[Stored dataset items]
_ _ _ _ _

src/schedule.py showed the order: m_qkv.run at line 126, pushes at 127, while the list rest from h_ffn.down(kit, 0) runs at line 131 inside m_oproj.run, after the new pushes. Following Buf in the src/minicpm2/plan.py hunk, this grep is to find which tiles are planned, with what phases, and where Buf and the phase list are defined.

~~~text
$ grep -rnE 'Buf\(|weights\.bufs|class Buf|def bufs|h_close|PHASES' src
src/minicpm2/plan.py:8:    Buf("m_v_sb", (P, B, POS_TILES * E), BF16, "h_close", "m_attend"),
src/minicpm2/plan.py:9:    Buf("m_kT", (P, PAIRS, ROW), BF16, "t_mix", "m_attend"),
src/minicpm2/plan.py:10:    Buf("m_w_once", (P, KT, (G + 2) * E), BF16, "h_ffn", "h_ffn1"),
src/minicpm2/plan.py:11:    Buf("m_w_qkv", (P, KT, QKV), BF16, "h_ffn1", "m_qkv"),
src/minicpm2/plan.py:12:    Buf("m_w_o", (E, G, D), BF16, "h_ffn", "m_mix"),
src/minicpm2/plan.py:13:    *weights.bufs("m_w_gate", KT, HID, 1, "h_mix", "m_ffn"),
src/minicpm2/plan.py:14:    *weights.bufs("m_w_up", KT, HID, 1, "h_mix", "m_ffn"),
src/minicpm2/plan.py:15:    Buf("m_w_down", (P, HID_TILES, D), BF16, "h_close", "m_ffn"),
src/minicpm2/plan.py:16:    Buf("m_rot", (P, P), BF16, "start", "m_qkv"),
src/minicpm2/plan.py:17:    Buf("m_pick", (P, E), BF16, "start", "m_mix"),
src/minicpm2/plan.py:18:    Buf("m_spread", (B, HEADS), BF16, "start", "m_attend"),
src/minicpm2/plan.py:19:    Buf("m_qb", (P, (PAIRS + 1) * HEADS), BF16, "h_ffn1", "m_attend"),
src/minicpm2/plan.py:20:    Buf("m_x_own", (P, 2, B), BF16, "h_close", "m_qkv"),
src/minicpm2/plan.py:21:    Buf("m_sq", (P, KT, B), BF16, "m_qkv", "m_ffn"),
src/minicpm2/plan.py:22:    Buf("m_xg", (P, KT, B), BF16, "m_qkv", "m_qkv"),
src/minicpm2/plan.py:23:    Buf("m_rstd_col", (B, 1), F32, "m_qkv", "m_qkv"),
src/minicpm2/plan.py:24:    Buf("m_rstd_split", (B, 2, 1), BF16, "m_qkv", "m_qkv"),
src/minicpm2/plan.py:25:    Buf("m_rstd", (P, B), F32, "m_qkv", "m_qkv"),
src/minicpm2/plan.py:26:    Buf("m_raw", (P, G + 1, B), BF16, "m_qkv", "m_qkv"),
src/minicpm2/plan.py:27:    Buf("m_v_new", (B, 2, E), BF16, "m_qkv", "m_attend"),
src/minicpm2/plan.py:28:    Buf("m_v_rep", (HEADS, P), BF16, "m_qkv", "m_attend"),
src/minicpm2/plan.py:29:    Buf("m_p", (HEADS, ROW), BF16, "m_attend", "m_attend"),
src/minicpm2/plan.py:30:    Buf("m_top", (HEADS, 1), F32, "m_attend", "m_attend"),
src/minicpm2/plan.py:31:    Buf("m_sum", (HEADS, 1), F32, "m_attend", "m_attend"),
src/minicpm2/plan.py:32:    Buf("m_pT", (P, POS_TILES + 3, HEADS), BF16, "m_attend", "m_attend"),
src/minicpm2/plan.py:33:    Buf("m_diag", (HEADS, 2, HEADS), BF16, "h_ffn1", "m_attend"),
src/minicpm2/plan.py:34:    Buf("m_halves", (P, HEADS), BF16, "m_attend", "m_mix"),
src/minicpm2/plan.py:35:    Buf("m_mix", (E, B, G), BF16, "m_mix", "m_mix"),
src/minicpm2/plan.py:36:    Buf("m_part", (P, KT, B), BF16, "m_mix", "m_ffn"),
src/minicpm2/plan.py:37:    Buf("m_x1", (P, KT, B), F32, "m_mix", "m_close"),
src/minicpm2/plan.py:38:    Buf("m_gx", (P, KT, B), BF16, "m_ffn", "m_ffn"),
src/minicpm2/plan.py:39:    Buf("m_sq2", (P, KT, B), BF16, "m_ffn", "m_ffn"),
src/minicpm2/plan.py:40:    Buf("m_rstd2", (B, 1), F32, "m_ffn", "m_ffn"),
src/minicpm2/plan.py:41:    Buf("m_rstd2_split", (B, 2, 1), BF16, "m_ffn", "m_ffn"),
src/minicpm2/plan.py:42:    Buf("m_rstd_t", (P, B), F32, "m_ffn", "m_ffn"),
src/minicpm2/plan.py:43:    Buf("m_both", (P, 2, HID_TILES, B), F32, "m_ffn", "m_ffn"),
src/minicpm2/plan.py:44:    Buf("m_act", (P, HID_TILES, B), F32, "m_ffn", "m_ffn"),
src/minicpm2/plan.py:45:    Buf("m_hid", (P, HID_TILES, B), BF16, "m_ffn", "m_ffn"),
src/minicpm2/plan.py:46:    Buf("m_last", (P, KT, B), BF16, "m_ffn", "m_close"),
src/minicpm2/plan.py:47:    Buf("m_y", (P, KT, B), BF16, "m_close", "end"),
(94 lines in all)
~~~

_ _ _ _ _

## WHAT IS EXPECTED
Check each line of the data for "weights". Copy the lines where it turns up.

## EXERCISE ANSWER
$ grep -rnE 'Buf\(|weights\.bufs|class Buf|def bufs|h_close|PHASES' src
src/minicpm2/plan.py:13:    *weights.bufs("m_w_gate", KT, HID, 1, "h_mix", "m_ffn"),
src/minicpm2/plan.py:14:    *weights.bufs("m_w_up", KT, HID, 1, "h_mix", "m_ffn"),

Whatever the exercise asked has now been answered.